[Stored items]

-.-.-

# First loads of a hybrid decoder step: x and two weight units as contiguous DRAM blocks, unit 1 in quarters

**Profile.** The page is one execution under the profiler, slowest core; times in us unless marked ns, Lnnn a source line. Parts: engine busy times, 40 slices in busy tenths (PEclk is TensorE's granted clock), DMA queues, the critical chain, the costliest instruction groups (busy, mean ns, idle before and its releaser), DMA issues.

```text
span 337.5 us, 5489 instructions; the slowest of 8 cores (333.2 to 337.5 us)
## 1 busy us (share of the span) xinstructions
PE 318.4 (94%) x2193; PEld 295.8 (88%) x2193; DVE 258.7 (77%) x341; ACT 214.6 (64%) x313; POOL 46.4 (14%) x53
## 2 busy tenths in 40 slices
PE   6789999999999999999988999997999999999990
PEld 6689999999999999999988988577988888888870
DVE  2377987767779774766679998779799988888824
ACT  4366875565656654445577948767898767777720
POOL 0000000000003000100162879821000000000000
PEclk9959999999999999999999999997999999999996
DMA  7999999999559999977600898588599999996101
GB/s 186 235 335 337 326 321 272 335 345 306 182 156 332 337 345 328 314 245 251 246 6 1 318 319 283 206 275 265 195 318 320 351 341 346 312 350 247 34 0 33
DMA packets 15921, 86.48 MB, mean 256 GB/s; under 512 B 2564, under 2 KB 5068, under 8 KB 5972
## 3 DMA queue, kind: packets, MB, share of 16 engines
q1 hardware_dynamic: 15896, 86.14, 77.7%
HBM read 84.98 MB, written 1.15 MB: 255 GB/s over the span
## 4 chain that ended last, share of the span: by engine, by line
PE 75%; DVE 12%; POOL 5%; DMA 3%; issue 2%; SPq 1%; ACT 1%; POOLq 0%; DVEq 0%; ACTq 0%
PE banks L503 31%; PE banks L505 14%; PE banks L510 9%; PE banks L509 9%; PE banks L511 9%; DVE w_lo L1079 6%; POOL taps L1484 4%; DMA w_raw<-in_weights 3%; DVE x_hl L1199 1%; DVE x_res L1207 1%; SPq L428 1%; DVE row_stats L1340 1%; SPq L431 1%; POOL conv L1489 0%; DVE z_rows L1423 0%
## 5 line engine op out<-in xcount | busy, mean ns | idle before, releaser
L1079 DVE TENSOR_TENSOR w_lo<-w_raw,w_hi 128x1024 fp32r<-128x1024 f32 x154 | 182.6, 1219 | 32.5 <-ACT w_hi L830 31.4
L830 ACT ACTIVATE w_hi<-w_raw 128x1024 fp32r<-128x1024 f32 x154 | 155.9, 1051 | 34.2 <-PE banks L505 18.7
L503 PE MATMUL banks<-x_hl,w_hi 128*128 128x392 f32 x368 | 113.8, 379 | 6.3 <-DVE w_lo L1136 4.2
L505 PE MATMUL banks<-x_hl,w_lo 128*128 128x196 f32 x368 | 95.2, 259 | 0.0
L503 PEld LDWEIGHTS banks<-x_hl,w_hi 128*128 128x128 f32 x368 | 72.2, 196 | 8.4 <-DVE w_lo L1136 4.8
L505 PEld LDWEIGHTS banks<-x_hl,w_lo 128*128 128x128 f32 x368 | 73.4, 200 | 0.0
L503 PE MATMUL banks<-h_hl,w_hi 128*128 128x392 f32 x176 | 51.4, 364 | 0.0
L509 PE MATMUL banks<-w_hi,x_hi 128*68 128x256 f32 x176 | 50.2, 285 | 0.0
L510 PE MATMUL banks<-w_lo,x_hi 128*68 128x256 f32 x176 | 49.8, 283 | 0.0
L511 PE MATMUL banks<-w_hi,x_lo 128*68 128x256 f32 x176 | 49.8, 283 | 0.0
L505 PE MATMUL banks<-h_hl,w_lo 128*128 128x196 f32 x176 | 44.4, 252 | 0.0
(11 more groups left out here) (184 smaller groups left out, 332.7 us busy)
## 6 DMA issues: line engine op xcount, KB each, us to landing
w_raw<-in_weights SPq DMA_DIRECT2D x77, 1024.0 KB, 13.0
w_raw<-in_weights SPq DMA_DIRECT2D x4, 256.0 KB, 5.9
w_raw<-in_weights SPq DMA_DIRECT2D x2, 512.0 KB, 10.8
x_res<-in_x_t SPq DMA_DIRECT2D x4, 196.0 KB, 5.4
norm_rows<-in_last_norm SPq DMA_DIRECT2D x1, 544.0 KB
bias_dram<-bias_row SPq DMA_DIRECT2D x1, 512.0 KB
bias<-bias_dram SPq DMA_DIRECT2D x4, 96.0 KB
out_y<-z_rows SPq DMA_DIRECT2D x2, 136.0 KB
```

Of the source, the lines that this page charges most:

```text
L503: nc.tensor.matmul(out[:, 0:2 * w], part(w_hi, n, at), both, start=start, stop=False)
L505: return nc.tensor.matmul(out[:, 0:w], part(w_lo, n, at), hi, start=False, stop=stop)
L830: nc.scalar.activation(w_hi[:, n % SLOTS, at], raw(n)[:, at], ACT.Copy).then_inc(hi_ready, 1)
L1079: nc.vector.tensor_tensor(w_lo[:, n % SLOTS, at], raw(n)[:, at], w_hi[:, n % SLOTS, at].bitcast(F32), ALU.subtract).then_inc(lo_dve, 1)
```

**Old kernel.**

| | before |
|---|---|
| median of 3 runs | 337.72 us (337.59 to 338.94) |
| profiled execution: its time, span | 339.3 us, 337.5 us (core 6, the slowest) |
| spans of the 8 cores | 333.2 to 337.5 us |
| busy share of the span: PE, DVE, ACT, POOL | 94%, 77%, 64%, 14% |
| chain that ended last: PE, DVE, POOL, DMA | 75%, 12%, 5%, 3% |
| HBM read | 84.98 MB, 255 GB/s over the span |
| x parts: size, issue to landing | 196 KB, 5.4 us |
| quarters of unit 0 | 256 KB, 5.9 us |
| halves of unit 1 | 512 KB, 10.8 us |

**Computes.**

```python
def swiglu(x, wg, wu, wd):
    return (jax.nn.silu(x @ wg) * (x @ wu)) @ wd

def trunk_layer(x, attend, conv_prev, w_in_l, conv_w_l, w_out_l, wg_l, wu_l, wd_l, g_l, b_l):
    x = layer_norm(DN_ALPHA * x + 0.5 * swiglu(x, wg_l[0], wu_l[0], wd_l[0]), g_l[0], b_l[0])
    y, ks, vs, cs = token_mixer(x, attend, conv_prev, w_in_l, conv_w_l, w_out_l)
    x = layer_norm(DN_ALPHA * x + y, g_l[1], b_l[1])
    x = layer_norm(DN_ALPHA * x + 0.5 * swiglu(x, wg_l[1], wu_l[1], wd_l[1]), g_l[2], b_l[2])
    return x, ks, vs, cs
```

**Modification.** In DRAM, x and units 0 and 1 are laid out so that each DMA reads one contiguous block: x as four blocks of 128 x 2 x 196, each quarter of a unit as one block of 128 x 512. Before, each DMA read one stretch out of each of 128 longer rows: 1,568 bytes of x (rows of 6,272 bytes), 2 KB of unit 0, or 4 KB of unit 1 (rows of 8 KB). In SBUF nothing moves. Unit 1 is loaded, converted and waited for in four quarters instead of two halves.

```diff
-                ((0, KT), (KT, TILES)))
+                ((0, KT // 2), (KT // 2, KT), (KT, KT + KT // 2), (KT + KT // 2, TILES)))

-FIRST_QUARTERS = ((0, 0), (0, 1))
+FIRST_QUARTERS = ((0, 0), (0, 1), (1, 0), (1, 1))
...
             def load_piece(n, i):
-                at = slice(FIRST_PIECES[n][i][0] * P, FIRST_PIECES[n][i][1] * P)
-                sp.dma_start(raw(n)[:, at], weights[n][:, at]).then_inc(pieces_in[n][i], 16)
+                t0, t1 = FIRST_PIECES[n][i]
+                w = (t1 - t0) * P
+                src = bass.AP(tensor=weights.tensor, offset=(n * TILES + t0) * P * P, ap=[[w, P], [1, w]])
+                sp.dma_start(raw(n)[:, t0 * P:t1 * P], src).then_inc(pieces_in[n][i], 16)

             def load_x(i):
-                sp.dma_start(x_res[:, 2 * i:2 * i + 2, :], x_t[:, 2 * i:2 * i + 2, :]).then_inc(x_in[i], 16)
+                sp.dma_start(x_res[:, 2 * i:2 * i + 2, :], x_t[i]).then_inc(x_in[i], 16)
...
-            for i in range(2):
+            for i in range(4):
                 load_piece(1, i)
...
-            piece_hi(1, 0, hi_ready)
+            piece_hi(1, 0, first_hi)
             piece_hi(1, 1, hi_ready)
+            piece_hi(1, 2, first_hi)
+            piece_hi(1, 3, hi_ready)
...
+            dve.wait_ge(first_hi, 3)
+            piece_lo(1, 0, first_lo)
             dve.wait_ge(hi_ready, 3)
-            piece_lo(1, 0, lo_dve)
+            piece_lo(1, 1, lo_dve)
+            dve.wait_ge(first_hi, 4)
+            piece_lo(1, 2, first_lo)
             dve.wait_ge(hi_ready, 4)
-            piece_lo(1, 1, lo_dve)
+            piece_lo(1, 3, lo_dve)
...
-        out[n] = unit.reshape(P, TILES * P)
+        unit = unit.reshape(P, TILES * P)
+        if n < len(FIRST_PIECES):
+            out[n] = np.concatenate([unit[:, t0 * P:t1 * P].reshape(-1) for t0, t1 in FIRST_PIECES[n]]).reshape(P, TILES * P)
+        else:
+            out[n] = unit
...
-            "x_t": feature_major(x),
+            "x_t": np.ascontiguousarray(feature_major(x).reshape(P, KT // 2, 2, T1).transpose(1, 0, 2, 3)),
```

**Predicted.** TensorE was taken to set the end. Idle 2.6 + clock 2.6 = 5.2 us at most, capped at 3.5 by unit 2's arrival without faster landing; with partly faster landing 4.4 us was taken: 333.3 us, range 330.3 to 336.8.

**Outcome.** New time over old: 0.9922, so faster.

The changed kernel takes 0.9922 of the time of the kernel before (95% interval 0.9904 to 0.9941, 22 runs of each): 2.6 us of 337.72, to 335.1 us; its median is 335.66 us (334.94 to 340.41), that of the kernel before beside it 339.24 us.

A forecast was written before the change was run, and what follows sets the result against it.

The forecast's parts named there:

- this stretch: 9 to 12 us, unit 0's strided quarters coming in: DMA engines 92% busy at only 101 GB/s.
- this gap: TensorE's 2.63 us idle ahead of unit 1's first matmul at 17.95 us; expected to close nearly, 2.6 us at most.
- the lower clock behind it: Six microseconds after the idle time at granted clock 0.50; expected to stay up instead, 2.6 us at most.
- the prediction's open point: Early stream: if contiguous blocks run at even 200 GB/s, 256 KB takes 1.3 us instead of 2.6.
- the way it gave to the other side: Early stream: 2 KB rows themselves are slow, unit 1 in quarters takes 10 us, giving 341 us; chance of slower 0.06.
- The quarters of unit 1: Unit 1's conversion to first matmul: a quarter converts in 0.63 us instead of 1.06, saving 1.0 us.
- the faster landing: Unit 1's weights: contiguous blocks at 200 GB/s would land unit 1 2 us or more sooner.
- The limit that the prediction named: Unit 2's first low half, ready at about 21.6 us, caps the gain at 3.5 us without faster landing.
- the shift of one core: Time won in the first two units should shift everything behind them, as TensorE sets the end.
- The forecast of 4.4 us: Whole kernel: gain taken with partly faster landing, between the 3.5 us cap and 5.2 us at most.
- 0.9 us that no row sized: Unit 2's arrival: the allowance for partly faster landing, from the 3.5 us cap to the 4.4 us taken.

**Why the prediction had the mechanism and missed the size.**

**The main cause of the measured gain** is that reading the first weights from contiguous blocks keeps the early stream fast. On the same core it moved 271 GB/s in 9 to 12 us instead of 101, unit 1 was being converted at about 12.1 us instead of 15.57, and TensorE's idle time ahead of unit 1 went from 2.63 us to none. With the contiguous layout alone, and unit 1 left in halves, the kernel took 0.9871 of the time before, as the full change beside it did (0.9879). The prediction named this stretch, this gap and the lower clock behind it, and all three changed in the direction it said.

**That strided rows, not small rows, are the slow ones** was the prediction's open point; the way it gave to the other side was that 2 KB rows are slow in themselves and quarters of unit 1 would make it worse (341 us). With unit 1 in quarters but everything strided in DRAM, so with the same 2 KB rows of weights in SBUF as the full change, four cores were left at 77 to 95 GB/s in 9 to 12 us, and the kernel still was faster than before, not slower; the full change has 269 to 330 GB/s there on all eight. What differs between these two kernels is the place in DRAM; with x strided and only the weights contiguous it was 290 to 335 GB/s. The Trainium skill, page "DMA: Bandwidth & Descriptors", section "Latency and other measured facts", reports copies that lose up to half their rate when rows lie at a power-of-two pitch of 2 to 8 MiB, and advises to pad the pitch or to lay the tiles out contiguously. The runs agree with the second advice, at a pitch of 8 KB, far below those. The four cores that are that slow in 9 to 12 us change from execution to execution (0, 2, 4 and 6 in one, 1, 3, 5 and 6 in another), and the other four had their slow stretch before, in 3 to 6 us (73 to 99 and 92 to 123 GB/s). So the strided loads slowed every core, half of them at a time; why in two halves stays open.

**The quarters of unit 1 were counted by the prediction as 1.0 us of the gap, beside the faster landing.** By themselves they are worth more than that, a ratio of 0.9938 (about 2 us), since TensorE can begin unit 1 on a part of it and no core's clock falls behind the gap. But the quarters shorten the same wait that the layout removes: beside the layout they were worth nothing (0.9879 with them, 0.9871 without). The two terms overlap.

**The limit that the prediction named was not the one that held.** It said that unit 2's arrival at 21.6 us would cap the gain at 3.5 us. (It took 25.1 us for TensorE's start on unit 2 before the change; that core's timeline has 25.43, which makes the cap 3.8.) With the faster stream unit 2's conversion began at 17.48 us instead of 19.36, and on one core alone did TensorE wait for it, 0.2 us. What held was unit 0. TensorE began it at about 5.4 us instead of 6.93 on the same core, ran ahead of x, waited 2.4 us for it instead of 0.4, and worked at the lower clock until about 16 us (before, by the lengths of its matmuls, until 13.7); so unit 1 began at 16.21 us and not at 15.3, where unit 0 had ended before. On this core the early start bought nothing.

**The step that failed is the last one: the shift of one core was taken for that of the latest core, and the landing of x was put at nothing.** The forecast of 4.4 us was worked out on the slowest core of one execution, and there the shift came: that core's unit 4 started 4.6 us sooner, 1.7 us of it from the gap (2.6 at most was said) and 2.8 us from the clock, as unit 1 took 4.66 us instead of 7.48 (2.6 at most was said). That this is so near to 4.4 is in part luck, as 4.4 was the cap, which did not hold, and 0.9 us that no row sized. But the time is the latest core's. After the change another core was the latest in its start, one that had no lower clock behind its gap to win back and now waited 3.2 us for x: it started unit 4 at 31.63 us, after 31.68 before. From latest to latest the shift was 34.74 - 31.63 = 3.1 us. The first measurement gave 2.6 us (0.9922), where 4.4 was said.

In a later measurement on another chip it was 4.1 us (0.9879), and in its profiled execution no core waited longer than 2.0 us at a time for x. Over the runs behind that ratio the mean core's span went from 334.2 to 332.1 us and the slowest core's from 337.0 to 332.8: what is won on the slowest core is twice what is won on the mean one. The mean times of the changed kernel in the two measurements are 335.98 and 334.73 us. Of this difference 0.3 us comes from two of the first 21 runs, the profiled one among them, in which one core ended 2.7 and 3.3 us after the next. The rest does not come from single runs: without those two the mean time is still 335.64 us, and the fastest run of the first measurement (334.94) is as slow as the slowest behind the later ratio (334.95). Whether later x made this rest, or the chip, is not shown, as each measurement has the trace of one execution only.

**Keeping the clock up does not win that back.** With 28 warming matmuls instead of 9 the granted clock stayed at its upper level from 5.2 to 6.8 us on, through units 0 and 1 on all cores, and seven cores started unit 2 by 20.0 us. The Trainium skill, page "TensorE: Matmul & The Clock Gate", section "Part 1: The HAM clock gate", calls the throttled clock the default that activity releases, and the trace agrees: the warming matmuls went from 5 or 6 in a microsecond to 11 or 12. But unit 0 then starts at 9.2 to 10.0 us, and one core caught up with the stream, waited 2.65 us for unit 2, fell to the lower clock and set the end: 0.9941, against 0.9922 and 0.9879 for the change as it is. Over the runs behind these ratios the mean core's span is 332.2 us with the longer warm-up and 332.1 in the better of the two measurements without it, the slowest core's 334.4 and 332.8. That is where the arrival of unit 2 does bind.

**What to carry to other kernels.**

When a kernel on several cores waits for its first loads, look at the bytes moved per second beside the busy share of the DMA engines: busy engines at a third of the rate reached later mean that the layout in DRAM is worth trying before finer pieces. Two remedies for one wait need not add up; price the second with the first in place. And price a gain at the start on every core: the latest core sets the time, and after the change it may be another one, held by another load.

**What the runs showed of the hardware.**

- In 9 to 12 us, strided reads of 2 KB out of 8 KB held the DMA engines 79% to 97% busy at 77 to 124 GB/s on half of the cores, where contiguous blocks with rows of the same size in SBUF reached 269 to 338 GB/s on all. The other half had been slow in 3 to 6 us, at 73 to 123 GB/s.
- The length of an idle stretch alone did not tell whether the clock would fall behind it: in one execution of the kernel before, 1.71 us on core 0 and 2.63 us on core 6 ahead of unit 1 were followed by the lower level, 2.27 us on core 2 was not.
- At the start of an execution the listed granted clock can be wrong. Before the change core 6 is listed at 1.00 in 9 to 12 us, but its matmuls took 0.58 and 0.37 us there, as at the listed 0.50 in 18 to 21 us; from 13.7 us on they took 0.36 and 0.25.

-.-.-

■ About this task
Find "source" in the preceding records. Copy each line that holds it.

■ Exercise response
**Profile.** The page is one execution under the profiler, slowest core; times in us unless marked ns, Lnnn a source line. Parts: engine busy times, 40 slices in busy tenths (PEclk is TensorE's granted clock), DMA queues, the critical chain, the costliest instruction groups (busy, mean ns, idle before and its releaser), DMA issues.
Of the source, the lines that this page charges most:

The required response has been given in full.